INFORMATION SUPPLIED
----
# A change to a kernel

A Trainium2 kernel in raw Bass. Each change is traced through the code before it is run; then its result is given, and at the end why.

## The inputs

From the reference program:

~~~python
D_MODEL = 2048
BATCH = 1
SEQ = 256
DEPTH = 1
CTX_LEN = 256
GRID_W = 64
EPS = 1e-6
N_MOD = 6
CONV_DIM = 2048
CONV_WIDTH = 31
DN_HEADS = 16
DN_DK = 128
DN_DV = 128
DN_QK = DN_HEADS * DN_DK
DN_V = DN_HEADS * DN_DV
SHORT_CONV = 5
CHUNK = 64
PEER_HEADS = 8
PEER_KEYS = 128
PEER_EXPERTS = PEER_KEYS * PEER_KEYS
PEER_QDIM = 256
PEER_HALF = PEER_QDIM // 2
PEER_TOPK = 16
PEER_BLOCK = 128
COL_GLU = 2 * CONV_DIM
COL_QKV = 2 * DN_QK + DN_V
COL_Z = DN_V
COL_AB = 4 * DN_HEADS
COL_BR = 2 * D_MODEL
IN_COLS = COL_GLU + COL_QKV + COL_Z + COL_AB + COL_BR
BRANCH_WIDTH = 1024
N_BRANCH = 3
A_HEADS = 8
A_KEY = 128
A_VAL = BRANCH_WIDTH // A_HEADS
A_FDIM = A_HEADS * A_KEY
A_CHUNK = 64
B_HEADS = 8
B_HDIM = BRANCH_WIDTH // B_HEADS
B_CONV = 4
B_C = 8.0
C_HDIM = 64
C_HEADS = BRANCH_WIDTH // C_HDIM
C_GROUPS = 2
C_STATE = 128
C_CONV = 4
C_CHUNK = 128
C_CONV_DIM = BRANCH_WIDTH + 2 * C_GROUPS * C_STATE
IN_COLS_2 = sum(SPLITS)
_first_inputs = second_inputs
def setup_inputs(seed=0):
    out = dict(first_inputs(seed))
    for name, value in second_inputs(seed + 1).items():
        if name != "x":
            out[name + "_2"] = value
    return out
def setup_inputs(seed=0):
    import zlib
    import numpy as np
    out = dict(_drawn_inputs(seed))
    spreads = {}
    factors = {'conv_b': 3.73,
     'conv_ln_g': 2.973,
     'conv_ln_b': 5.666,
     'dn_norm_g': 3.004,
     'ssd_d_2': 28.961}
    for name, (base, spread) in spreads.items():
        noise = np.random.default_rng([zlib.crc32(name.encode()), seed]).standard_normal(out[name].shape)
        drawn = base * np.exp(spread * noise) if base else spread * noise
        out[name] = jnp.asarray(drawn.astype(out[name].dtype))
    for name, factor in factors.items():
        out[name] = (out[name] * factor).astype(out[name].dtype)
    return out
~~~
----
TASK GOAL
Could you copy out every line in the material above that contains the string "dtype"?

FINISHED TASK
        out[name] = jnp.asarray(drawn.astype(out[name].dtype))
        out[name] = (out[name] * factor).astype(out[name].dtype)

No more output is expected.